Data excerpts
■ ■ ■ ■ ■

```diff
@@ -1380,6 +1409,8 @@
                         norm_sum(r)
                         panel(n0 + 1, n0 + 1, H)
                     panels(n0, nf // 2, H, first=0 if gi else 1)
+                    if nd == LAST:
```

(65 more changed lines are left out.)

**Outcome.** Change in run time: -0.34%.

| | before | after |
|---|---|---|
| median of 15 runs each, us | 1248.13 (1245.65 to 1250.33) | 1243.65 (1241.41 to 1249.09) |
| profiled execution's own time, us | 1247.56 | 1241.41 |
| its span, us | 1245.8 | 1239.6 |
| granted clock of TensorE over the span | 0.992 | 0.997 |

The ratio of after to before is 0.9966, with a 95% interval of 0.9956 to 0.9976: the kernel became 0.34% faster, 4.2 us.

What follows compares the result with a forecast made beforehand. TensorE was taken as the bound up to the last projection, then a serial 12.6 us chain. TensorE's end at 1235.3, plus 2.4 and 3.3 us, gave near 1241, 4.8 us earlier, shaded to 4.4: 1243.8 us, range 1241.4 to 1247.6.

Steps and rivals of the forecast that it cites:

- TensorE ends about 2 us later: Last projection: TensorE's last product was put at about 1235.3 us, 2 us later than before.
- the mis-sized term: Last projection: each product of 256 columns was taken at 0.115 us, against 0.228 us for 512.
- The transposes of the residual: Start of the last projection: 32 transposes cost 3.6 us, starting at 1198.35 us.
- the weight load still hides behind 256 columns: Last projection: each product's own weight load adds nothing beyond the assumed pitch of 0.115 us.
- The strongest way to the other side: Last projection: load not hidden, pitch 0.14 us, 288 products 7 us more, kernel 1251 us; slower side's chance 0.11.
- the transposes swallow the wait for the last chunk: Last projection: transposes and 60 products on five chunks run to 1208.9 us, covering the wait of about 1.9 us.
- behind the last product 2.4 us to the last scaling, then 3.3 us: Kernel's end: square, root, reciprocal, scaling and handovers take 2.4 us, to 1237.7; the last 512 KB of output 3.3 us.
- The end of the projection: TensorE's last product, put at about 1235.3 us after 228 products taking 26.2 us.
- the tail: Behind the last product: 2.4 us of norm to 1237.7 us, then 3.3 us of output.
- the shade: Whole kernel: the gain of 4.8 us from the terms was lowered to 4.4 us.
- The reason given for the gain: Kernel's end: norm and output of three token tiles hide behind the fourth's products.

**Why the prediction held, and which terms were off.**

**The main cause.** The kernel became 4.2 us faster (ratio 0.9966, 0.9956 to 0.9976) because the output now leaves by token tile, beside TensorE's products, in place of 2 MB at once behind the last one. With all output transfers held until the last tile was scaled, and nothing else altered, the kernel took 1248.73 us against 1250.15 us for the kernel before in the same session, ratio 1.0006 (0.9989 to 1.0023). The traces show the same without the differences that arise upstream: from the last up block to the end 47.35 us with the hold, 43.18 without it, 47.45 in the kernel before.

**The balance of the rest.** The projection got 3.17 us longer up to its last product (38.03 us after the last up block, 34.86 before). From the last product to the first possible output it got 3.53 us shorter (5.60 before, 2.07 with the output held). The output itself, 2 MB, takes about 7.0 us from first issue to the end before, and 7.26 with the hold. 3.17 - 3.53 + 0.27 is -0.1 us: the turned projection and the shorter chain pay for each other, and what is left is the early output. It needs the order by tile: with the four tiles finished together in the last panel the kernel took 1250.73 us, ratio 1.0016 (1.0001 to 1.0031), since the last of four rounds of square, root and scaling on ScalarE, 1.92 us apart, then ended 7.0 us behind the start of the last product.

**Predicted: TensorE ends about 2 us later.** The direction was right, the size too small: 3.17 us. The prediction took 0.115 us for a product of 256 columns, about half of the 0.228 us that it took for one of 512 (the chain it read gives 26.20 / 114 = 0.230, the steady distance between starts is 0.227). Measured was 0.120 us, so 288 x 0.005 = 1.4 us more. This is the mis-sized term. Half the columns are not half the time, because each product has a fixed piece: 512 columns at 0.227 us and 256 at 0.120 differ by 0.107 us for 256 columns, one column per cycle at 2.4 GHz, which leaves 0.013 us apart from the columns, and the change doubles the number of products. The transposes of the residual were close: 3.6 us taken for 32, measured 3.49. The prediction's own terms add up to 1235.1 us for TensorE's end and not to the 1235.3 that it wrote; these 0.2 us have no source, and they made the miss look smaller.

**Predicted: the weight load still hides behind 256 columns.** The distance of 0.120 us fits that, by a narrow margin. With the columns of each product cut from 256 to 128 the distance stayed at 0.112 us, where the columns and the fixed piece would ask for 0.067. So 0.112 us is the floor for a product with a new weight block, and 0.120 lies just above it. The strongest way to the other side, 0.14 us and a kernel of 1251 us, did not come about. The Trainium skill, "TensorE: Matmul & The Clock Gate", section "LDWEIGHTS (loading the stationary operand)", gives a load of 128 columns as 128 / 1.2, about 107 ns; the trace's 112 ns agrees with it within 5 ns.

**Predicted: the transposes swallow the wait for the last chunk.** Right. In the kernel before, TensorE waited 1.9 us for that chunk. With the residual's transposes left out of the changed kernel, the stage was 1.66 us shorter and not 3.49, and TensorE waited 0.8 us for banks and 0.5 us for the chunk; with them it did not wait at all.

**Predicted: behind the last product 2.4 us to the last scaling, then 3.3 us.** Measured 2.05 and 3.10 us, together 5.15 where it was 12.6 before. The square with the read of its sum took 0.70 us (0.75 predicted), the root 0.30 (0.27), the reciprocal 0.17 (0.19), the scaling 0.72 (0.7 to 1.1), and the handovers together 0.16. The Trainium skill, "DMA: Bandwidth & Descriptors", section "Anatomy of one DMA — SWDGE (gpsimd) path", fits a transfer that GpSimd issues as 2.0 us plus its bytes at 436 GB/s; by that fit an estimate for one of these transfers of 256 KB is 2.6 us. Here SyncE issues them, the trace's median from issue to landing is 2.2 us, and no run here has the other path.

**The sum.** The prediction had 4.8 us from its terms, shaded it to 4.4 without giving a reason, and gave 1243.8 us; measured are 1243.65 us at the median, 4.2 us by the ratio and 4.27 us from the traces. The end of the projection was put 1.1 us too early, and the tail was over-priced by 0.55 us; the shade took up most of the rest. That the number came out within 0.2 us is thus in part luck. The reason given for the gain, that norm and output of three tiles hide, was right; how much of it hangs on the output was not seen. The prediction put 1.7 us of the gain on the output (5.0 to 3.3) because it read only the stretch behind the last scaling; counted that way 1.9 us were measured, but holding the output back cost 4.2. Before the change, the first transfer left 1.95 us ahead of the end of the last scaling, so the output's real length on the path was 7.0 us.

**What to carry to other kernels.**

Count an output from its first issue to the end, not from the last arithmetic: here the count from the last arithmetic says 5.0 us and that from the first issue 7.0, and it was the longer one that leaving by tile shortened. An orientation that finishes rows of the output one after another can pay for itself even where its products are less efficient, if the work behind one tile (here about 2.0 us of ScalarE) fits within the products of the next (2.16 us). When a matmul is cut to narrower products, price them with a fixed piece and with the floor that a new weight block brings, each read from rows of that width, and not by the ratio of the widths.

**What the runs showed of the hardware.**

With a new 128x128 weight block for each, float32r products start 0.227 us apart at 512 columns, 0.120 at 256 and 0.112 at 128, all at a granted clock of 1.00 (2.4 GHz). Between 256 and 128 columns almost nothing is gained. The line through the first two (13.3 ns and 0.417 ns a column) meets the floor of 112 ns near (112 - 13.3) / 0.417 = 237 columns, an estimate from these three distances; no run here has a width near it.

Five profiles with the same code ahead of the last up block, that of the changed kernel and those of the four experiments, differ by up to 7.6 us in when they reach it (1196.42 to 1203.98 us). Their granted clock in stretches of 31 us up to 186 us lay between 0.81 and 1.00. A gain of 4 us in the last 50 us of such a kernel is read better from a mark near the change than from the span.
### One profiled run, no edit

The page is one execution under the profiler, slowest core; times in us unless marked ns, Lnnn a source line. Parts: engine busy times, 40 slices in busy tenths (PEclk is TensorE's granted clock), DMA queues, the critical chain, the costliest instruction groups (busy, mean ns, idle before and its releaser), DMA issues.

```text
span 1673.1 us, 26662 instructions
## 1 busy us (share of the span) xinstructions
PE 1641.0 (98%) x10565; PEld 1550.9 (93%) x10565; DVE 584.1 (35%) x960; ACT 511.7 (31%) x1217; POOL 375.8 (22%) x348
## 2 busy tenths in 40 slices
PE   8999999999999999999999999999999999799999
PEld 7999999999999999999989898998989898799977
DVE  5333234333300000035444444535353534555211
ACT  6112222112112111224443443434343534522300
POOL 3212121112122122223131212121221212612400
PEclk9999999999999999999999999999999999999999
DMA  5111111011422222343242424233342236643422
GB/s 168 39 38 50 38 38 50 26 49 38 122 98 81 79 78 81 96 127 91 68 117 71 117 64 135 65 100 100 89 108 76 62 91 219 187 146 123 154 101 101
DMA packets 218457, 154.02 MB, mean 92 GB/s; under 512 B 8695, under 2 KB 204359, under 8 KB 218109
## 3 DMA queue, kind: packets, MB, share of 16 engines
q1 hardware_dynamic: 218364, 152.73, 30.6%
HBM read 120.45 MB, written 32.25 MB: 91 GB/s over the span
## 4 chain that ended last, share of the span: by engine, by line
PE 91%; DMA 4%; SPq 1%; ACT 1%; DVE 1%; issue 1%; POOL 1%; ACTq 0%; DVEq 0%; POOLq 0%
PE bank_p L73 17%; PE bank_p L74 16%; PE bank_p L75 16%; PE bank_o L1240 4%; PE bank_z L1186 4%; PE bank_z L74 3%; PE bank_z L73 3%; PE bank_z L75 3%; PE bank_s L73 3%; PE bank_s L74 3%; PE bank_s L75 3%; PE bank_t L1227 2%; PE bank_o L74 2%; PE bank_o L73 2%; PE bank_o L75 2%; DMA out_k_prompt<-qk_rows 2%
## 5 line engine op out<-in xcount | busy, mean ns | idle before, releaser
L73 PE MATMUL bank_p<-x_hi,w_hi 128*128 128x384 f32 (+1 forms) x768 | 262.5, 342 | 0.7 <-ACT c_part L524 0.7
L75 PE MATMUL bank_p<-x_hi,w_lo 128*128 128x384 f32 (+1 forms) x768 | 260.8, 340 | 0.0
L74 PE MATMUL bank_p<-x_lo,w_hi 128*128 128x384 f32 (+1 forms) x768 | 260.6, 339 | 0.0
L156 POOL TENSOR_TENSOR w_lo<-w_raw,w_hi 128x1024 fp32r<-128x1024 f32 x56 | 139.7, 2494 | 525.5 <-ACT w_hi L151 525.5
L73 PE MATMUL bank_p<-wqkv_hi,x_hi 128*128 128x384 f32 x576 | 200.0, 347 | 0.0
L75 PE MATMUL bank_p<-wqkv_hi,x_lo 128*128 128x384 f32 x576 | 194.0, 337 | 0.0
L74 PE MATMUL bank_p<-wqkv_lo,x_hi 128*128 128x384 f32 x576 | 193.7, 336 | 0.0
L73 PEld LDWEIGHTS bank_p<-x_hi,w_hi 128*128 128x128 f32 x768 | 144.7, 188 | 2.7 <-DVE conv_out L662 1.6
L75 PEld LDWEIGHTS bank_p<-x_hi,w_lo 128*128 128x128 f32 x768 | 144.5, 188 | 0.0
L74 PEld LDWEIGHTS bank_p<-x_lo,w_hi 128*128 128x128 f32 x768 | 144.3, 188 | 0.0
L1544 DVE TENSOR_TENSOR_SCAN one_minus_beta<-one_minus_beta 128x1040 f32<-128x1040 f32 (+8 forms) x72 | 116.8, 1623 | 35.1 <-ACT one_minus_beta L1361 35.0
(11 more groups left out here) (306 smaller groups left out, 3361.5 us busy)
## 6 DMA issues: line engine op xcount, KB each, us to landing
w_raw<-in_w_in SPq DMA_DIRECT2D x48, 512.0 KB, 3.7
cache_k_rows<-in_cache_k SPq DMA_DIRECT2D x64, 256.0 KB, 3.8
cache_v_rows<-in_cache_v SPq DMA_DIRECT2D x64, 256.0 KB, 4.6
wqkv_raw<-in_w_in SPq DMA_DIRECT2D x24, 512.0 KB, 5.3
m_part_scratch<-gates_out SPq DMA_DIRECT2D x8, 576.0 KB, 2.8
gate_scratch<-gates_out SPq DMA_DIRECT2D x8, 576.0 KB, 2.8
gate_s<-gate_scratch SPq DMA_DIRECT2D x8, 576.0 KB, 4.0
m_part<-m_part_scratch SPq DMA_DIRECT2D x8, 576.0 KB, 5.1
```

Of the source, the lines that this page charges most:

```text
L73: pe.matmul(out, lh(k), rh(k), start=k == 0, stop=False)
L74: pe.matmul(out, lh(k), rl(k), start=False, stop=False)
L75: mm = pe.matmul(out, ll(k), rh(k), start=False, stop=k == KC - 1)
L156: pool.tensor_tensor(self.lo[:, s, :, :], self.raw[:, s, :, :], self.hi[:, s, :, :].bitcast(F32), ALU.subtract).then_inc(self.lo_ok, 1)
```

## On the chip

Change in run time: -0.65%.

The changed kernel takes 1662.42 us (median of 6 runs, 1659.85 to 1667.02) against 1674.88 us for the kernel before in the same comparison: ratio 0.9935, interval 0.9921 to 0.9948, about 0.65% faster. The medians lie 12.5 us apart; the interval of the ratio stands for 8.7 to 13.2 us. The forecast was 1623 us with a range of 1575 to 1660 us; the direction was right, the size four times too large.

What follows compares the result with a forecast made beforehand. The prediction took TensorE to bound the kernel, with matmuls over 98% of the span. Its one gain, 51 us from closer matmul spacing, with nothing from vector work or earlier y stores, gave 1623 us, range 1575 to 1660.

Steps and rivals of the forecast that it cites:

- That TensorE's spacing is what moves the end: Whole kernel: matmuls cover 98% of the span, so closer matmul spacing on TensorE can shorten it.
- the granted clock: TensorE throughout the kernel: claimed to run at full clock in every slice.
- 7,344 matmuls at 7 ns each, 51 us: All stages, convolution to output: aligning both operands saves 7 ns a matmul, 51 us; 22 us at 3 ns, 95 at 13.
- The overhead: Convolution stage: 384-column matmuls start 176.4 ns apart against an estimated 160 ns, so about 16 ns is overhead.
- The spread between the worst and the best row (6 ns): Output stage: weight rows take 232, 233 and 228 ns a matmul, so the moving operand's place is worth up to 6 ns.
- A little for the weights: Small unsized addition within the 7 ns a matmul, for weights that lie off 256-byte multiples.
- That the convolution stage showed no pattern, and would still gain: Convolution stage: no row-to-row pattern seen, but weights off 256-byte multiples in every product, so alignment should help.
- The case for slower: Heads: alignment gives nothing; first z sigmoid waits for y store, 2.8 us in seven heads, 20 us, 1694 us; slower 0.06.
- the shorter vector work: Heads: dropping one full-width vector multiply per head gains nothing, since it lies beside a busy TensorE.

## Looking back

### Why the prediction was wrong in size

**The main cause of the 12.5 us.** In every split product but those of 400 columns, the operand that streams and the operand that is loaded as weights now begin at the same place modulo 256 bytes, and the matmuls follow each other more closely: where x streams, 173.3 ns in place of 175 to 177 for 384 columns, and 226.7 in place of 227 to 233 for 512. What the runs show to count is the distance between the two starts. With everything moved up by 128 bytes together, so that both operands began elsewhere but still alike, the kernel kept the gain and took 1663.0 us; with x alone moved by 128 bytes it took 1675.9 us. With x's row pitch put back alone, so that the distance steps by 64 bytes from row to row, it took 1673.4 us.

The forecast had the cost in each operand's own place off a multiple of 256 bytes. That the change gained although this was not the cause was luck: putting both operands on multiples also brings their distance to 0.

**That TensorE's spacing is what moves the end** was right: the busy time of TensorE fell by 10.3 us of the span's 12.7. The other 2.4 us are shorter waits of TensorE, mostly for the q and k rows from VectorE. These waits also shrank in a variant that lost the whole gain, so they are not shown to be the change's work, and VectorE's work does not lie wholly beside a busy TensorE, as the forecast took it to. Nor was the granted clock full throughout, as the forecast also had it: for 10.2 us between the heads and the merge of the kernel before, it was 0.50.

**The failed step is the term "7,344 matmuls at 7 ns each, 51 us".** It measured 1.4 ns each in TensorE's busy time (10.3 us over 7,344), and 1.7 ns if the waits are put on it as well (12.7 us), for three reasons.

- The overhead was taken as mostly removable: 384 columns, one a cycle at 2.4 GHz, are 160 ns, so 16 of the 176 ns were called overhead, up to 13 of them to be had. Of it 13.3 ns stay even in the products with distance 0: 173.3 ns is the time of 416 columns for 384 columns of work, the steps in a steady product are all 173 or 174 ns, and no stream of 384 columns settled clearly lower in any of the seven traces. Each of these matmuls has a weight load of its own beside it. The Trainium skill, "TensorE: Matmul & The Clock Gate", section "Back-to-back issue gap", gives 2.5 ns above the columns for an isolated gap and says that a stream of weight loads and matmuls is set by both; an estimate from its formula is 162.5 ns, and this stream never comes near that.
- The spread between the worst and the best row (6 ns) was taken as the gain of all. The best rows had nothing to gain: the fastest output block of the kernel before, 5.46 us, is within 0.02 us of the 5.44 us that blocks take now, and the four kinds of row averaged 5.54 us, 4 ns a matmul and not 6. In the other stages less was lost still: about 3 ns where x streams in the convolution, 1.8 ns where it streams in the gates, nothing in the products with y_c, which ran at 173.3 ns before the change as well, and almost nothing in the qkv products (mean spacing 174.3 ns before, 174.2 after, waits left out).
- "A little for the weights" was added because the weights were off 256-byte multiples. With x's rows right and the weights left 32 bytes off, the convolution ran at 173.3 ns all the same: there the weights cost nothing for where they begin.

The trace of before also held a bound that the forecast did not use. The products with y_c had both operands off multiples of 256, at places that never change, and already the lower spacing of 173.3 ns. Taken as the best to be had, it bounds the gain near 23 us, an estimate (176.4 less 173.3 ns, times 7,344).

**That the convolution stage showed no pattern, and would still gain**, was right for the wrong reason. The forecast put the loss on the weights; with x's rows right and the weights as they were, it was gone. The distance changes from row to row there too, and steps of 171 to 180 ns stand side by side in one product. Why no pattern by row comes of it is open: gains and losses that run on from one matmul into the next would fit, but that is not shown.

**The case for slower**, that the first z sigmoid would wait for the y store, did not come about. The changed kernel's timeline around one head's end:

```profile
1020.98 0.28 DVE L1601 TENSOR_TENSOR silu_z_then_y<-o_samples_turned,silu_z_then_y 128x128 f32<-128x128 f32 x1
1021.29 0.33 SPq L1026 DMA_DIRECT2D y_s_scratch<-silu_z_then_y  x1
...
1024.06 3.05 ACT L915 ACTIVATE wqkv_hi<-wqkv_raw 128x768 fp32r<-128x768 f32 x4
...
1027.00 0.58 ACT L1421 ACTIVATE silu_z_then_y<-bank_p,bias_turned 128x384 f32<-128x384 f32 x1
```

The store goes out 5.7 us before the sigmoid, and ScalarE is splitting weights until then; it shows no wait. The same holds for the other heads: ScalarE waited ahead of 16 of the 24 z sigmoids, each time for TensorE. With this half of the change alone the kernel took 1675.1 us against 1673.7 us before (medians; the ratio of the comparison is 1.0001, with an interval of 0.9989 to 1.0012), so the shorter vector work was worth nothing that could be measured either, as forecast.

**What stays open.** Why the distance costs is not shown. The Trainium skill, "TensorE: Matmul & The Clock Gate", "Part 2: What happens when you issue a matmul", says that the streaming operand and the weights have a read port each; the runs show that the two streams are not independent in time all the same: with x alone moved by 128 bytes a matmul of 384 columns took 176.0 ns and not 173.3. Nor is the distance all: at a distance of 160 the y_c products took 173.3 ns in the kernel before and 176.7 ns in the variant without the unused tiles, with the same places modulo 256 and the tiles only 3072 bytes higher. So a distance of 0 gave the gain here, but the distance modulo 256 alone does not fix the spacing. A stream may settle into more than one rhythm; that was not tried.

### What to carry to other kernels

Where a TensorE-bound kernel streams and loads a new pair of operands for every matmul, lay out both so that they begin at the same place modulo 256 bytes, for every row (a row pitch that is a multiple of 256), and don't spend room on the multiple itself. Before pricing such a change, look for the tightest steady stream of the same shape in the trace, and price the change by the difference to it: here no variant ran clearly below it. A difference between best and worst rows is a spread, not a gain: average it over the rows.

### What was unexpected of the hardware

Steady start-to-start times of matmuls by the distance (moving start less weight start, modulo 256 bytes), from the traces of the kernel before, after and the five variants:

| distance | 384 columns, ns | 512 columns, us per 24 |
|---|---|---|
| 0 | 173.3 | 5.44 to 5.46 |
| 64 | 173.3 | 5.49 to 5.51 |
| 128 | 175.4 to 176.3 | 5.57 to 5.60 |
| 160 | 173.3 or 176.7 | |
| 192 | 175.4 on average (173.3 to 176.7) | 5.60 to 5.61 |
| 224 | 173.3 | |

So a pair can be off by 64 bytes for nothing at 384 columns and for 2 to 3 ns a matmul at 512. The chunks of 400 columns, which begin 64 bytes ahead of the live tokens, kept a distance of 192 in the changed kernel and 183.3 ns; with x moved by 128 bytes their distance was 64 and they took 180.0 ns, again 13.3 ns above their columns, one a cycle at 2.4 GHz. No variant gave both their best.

■ ■ ■ ■ ■

EXERCISE PROMPT -
Look above for the line containing "to 1249.09) |" and the line containing "- the shade: Whole". Transcribe both, with the lines between them, exactly.

SOLUTION TO THIS EXERCISE -
| median of 15 runs each, us | 1248.13 (1245.65 to 1250.33) | 1243.65 (1241.41 to 1249.09) |
| profiled execution's own time, us | 1247.56 | 1241.41 |
| its span, us | 1245.8 | 1239.6 |
| granted clock of TensorE over the span | 0.992 | 0.997 |

The ratio of after to before is 0.9966, with a 95% interval of 0.9956 to 0.9976: the kernel became 0.34% faster, 4.2 us.

What follows compares the result with a forecast made beforehand. TensorE was taken as the bound up to the last projection, then a serial 12.6 us chain. TensorE's end at 1235.3, plus 2.4 and 3.3 us, gave near 1241, 4.8 us earlier, shaded to 4.4: 1243.8 us, range 1241.4 to 1247.6.

Steps and rivals of the forecast that it cites:

- TensorE ends about 2 us later: Last projection: TensorE's last product was put at about 1235.3 us, 2 us later than before.
- the mis-sized term: Last projection: each product of 256 columns was taken at 0.115 us, against 0.228 us for 512.
- The transposes of the residual: Start of the last projection: 32 transposes cost 3.6 us, starting at 1198.35 us.
- the weight load still hides behind 256 columns: Last projection: each product's own weight load adds nothing beyond the assumed pitch of 0.115 us.
- The strongest way to the other side: Last projection: load not hidden, pitch 0.14 us, 288 products 7 us more, kernel 1251 us; slower side's chance 0.11.
- the transposes swallow the wait for the last chunk: Last projection: transposes and 60 products on five chunks run to 1208.9 us, covering the wait of about 1.9 us.
- behind the last product 2.4 us to the last scaling, then 3.3 us: Kernel's end: square, root, reciprocal, scaling and handovers take 2.4 us, to 1237.7; the last 512 KB of output 3.3 us.
- The end of the projection: TensorE's last product, put at about 1235.3 us after 228 products taking 26.2 us.
- the tail: Behind the last product: 2.4 us of norm to 1237.7 us, then 3.3 us of output.
- the shade: Whole kernel: the gain of 4.8 us from the terms was lowered to 4.4 us.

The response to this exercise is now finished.